_Problem details_. Locate the lines of the listing below that hold "dumped", then copy each of them.

_Extracted entries_.
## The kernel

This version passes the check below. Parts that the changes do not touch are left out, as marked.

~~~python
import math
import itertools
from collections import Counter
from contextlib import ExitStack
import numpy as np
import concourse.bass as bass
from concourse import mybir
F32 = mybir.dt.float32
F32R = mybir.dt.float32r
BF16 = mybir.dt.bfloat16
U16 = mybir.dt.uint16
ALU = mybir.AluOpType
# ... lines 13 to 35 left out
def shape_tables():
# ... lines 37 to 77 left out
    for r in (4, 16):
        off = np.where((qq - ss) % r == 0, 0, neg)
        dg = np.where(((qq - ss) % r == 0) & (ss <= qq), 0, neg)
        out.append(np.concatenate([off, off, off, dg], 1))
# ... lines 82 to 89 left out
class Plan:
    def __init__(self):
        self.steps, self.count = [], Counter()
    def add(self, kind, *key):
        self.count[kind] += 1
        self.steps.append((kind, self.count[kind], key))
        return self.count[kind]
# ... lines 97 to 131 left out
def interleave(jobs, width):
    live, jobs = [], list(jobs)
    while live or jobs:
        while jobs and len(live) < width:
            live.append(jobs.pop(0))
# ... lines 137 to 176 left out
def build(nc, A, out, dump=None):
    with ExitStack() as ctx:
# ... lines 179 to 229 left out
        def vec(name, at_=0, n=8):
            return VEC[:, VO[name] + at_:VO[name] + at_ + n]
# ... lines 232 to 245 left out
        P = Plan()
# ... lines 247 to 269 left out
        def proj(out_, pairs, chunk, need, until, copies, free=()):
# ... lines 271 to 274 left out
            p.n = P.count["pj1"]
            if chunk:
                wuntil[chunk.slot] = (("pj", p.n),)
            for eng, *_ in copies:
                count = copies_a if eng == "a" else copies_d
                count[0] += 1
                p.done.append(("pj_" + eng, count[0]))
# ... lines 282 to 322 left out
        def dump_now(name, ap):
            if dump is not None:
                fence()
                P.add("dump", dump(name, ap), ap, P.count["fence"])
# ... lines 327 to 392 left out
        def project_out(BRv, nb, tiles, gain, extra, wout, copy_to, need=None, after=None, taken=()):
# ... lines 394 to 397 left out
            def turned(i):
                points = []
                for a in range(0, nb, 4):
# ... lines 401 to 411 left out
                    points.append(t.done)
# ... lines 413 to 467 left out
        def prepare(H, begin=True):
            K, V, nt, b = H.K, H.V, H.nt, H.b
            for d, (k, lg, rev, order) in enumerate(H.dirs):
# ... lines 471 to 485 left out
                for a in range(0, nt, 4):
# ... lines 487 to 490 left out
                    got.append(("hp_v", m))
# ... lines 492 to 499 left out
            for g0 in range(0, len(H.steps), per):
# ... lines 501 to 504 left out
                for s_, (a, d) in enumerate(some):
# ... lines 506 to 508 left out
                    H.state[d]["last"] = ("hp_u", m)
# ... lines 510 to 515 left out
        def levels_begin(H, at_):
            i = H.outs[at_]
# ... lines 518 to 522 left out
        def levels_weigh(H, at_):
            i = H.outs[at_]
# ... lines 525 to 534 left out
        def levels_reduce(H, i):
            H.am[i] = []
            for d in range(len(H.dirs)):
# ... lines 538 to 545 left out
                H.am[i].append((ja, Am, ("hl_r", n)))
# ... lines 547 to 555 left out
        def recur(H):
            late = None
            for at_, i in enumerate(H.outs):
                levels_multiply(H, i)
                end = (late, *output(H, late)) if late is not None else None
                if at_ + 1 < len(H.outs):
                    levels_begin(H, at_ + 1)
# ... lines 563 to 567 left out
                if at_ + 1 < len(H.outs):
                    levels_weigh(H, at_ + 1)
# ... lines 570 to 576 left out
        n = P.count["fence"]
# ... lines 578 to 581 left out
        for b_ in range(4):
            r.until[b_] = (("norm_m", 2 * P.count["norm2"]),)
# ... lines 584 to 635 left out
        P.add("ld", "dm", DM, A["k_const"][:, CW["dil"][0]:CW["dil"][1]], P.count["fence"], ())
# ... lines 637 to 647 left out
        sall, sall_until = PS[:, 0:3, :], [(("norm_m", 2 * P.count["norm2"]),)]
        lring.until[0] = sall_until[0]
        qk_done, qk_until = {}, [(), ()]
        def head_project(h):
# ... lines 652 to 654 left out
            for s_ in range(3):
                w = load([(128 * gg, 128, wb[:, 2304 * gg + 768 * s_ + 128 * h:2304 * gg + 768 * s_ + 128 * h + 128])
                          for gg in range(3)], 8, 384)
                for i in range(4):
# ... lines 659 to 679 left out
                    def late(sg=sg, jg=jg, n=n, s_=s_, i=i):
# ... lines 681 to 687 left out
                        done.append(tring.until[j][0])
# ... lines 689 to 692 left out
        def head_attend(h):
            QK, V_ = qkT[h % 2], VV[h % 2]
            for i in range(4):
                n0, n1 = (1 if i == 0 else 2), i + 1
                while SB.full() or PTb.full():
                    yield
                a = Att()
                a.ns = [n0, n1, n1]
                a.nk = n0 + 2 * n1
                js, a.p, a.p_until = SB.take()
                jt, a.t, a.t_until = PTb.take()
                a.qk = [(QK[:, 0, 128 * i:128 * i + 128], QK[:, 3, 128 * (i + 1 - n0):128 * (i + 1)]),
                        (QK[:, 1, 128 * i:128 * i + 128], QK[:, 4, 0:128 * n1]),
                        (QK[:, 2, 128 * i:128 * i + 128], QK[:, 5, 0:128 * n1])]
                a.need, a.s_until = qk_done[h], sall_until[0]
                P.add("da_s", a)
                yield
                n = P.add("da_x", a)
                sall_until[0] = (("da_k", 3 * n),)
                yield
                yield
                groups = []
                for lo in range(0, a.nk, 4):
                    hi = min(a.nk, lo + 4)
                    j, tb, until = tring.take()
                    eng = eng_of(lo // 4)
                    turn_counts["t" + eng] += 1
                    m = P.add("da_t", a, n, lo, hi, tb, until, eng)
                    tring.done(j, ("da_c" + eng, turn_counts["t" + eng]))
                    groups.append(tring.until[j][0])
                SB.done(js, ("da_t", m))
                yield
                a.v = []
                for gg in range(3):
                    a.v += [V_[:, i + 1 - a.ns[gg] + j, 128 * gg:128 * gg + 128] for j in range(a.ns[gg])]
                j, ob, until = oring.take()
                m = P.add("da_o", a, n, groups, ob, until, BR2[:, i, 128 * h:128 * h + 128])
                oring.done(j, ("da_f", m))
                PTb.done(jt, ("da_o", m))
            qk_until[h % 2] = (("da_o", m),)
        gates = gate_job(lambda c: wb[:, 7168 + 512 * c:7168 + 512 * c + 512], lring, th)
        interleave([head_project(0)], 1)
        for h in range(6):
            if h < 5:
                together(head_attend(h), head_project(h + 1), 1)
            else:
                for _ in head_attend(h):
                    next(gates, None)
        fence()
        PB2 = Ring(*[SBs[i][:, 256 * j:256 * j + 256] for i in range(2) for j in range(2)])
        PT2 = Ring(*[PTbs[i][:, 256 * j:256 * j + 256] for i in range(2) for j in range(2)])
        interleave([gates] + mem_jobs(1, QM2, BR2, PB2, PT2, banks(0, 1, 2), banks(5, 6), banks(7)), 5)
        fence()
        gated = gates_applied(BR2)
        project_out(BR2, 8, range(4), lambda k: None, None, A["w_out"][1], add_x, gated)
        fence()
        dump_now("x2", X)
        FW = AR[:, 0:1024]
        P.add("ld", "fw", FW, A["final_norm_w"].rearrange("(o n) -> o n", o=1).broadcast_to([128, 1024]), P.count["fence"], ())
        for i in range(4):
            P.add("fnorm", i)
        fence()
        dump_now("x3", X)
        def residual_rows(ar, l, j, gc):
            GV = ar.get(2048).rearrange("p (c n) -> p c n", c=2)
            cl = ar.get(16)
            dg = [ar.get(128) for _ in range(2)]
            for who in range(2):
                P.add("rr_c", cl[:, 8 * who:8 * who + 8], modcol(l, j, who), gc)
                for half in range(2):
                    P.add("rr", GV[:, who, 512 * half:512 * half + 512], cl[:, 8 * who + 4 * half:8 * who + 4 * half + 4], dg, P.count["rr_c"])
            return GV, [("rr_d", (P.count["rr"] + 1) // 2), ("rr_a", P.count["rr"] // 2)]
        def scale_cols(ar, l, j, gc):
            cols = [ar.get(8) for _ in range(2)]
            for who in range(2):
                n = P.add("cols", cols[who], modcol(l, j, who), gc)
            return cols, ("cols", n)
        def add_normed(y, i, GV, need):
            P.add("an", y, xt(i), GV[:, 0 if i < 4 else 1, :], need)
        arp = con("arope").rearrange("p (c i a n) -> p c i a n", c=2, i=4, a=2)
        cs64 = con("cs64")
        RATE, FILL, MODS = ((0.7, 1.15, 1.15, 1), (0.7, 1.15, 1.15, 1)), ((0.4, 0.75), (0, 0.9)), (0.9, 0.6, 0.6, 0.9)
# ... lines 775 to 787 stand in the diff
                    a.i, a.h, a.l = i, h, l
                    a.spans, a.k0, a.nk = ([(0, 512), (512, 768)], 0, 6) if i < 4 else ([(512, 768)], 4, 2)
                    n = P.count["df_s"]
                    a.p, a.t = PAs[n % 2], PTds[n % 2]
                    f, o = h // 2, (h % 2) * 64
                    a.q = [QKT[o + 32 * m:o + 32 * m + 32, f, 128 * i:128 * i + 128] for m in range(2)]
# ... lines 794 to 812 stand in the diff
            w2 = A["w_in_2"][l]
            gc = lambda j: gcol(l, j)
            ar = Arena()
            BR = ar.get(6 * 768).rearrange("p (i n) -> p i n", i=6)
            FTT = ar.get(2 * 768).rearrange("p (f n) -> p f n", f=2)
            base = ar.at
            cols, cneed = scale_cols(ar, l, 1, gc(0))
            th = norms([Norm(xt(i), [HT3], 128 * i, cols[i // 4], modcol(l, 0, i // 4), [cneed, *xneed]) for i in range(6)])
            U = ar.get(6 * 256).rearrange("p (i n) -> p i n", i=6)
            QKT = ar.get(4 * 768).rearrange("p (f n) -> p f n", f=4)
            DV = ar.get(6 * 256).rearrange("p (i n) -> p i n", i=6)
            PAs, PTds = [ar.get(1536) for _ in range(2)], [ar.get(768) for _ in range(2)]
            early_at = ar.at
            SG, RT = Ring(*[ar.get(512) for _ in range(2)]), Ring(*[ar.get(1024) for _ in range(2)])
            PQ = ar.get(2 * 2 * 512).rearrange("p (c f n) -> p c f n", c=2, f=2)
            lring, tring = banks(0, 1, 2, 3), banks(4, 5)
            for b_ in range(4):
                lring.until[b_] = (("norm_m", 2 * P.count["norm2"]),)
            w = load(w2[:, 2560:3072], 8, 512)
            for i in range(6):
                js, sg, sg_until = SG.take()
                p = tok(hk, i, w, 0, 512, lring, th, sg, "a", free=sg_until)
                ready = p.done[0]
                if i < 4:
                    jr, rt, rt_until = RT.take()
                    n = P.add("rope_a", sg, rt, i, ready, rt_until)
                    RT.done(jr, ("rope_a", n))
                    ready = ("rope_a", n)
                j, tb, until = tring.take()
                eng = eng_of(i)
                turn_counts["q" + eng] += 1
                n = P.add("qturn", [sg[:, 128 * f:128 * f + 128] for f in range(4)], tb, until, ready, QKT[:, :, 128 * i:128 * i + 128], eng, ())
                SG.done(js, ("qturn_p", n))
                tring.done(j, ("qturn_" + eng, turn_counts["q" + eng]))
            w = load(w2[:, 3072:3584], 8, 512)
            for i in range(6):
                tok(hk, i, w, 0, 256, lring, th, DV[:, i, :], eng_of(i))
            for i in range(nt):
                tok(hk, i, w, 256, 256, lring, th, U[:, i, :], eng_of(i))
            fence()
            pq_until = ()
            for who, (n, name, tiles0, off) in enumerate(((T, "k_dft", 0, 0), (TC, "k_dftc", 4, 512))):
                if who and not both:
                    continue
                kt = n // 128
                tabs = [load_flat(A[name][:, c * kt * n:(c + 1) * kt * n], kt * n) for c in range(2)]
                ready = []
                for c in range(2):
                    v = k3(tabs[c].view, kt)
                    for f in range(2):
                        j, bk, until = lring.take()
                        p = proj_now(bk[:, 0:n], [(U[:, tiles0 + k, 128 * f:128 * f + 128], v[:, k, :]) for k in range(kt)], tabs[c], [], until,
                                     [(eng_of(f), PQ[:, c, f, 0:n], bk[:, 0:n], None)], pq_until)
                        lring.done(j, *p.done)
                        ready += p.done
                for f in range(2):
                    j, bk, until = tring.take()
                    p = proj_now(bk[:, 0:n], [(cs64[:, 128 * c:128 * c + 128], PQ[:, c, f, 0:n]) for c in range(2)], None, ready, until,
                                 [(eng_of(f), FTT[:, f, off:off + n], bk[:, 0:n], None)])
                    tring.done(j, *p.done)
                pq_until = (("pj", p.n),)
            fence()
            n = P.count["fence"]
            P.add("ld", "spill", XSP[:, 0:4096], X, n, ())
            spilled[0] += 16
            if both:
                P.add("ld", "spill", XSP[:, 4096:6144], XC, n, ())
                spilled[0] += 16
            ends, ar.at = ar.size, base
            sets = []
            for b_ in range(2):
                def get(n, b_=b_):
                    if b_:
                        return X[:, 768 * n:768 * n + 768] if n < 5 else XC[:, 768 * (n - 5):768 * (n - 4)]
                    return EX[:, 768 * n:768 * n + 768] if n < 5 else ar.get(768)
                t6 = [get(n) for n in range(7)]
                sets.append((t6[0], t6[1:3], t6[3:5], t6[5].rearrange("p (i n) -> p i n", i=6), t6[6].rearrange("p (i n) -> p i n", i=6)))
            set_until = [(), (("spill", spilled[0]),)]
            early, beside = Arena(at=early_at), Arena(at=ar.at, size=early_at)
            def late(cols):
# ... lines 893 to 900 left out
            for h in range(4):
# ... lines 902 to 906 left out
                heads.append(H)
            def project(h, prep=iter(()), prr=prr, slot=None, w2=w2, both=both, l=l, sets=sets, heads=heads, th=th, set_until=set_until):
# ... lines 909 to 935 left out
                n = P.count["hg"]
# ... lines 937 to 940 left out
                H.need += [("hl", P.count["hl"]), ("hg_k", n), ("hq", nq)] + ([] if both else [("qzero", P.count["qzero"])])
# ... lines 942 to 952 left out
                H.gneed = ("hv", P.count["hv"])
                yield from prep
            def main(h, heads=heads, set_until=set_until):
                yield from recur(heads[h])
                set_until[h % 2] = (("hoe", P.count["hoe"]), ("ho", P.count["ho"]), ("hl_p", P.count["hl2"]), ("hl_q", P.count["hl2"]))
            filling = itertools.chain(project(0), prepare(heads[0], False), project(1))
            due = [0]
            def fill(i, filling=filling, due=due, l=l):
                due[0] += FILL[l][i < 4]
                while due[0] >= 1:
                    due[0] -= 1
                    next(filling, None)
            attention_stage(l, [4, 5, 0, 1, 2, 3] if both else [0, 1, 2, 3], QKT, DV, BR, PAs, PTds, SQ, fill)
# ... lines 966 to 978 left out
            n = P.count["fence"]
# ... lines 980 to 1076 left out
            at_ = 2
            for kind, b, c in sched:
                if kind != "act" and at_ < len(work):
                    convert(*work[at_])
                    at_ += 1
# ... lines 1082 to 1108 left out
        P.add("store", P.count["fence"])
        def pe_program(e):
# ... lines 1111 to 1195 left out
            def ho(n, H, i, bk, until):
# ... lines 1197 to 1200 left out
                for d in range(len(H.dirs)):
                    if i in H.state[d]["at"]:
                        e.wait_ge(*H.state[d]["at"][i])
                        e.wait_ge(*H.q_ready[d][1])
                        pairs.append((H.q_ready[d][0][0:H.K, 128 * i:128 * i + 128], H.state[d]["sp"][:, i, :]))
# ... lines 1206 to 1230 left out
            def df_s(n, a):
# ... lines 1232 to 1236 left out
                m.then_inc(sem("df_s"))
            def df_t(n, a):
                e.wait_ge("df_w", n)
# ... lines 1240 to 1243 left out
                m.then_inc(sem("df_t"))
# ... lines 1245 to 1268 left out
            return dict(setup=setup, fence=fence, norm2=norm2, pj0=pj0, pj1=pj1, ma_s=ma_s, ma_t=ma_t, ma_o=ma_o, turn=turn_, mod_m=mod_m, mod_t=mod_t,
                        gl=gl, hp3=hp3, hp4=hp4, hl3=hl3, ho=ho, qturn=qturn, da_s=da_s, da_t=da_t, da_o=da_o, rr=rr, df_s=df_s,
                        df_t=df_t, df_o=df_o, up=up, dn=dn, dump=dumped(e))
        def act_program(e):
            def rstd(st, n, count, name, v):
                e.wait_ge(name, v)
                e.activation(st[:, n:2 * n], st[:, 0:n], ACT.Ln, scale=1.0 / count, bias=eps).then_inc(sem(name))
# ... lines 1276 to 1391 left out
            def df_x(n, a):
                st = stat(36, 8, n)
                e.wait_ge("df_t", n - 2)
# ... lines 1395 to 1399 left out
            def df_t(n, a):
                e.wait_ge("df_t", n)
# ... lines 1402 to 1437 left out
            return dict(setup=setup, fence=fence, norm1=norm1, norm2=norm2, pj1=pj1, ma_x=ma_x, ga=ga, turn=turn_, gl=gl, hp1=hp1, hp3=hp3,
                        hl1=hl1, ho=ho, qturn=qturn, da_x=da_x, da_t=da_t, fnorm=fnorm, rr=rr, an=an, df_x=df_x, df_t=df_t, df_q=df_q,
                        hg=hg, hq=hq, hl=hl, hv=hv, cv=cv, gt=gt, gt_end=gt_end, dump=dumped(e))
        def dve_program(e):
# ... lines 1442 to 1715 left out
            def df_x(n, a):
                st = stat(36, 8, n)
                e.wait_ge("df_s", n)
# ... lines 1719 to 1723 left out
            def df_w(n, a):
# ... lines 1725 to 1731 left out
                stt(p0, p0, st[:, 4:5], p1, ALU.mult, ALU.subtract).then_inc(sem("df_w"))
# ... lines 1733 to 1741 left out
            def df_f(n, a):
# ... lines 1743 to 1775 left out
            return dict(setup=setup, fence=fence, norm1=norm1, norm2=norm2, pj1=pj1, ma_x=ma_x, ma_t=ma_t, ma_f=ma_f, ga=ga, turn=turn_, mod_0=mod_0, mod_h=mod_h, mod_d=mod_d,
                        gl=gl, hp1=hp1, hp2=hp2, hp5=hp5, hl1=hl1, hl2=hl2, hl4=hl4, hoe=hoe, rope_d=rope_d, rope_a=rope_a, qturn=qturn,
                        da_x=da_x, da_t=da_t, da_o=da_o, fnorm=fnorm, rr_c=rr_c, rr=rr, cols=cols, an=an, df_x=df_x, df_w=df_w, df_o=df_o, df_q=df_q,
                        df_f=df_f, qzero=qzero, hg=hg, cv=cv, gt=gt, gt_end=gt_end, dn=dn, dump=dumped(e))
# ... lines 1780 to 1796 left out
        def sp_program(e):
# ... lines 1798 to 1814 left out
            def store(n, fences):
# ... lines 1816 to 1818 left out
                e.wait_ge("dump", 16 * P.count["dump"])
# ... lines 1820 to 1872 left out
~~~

_Finished task_.
                        df_t=df_t, df_o=df_o, up=up, dn=dn, dump=dumped(e))
                        hg=hg, hq=hq, hl=hl, hv=hv, cv=cv, gt=gt, gt_end=gt_end, dump=dumped(e))
                        df_f=df_f, qzero=qzero, hg=hg, cv=cv, gt=gt, gt_end=gt_end, dn=dn, dump=dumped(e))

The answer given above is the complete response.